=== Data to examine ===
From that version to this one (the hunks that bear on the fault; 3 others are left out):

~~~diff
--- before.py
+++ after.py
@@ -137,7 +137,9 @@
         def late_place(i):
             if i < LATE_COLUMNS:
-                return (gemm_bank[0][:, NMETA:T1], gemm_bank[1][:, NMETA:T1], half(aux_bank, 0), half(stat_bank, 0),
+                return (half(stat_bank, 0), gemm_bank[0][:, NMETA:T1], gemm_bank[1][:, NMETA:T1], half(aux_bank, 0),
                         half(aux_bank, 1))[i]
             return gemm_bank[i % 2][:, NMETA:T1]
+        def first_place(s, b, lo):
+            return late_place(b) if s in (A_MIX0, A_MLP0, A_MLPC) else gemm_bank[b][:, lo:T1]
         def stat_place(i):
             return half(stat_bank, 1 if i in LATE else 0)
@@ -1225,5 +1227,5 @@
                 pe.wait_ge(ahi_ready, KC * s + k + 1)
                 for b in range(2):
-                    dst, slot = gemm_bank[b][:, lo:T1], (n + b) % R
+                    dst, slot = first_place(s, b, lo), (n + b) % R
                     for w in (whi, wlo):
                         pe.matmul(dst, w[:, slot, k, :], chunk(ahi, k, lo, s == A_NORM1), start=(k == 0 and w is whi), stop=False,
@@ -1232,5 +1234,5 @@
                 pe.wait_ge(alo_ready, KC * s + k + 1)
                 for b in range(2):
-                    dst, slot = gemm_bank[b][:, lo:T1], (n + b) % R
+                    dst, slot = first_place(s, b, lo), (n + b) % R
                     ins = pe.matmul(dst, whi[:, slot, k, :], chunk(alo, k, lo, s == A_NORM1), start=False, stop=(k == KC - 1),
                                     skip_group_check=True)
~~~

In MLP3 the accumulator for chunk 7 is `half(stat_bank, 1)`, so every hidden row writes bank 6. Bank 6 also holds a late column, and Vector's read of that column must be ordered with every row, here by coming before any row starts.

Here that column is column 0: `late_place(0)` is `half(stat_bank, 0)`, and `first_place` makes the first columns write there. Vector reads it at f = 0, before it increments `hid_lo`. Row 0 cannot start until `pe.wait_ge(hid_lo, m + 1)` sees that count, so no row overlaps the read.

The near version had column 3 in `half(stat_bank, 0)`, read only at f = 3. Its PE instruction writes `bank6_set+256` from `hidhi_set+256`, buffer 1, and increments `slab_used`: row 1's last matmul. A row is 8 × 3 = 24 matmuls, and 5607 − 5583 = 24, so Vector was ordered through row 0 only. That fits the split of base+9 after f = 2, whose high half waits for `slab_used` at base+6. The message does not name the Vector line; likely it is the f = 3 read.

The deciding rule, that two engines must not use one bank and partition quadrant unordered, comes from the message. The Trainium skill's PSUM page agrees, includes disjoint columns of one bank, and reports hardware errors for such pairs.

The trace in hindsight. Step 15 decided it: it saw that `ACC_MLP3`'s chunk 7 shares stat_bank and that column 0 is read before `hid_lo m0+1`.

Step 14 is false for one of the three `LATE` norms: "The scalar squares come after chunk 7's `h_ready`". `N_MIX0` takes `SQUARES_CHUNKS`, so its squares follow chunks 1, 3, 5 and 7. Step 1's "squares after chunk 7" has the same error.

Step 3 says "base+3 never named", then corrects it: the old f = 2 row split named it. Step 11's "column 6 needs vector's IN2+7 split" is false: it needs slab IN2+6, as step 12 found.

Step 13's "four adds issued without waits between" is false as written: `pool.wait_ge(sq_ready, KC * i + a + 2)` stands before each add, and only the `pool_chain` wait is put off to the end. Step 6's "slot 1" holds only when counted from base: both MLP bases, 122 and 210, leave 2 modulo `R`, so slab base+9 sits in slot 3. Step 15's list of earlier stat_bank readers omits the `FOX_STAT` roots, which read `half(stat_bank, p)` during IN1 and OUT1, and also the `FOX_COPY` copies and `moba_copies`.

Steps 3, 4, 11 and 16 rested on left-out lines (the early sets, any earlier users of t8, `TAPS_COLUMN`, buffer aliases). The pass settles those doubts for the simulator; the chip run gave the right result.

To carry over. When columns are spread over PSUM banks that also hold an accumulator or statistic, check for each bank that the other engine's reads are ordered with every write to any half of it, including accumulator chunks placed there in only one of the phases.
===
=== Task ===
Would you please transcribe each line of the material exactly?

=== Response area ===
From that version to this one (the hunks that bear on the fault; 3 others are left out):

~~~diff
--- before.py
+++ after.py
@@ -137,7 +137,9 @@
         def late_place(i):
             if i < LATE_COLUMNS:
-                return (gemm_bank[0][:, NMETA:T1], gemm_bank[1][:, NMETA:T1], half(aux_bank, 0), half(stat_bank, 0),
+                return (half(stat_bank, 0), gemm_bank[0][:, NMETA:T1], gemm_bank[1][:, NMETA:T1], half(aux_bank, 0),
                         half(aux_bank, 1))[i]
             return gemm_bank[i % 2][:, NMETA:T1]
+        def first_place(s, b, lo):
+            return late_place(b) if s in (A_MIX0, A_MLP0, A_MLPC) else gemm_bank[b][:, lo:T1]
         def stat_place(i):
             return half(stat_bank, 1 if i in LATE else 0)
@@ -1225,5 +1227,5 @@
                 pe.wait_ge(ahi_ready, KC * s + k + 1)
                 for b in range(2):
-                    dst, slot = gemm_bank[b][:, lo:T1], (n + b) % R
+                    dst, slot = first_place(s, b, lo), (n + b) % R
                     for w in (whi, wlo):
                         pe.matmul(dst, w[:, slot, k, :], chunk(ahi, k, lo, s == A_NORM1), start=(k == 0 and w is whi), stop=False,
@@ -1232,5 +1234,5 @@
                 pe.wait_ge(alo_ready, KC * s + k + 1)
                 for b in range(2):
-                    dst, slot = gemm_bank[b][:, lo:T1], (n + b) % R
+                    dst, slot = first_place(s, b, lo), (n + b) % R
                     ins = pe.matmul(dst, whi[:, slot, k, :], chunk(alo, k, lo, s == A_NORM1), start=False, stop=(k == KC - 1),
                                     skip_group_check=True)
~~~

In MLP3 the accumulator for chunk 7 is `half(stat_bank, 1)`, so every hidden row writes bank 6. Bank 6 also holds a late column, and Vector's read of that column must be ordered with every row, here by coming before any row starts.

Here that column is column 0: `late_place(0)` is `half(stat_bank, 0)`, and `first_place` makes the first columns write there. Vector reads it at f = 0, before it increments `hid_lo`. Row 0 cannot start until `pe.wait_ge(hid_lo, m + 1)` sees that count, so no row overlaps the read.

The near version had column 3 in `half(stat_bank, 0)`, read only at f = 3. Its PE instruction writes `bank6_set+256` from `hidhi_set+256`, buffer 1, and increments `slab_used`: row 1's last matmul. A row is 8 × 3 = 24 matmuls, and 5607 − 5583 = 24, so Vector was ordered through row 0 only. That fits the split of base+9 after f = 2, whose high half waits for `slab_used` at base+6. The message does not name the Vector line; likely it is the f = 3 read.

The deciding rule, that two engines must not use one bank and partition quadrant unordered, comes from the message. The Trainium skill's PSUM page agrees, includes disjoint columns of one bank, and reports hardware errors for such pairs.

The trace in hindsight. Step 15 decided it: it saw that `ACC_MLP3`'s chunk 7 shares stat_bank and that column 0 is read before `hid_lo m0+1`.

Step 14 is false for one of the three `LATE` norms: "The scalar squares come after chunk 7's `h_ready`". `N_MIX0` takes `SQUARES_CHUNKS`, so its squares follow chunks 1, 3, 5 and 7. Step 1's "squares after chunk 7" has the same error.

Step 3 says "base+3 never named", then corrects it: the old f = 2 row split named it. Step 11's "column 6 needs vector's IN2+7 split" is false: it needs slab IN2+6, as step 12 found.

Step 13's "four adds issued without waits between" is false as written: `pool.wait_ge(sq_ready, KC * i + a + 2)` stands before each add, and only the `pool_chain` wait is put off to the end. Step 6's "slot 1" holds only when counted from base: both MLP bases, 122 and 210, leave 2 modulo `R`, so slab base+9 sits in slot 3. Step 15's list of earlier stat_bank readers omits the `FOX_STAT` roots, which read `half(stat_bank, p)` during IN1 and OUT1, and also the `FOX_COPY` copies and `moba_copies`.

Steps 3, 4, 11 and 16 rested on left-out lines (the early sets, any earlier users of t8, `TAPS_COLUMN`, buffer aliases). The pass settles those doubts for the simulator; the chip run gave the right result.

To carry over. When columns are spread over PSUM banks that also hold an accumulator or statistic, check for each bank that the other engine's reads are ordered with every write to any half of it, including accumulator chunks placed there in only one of the phases.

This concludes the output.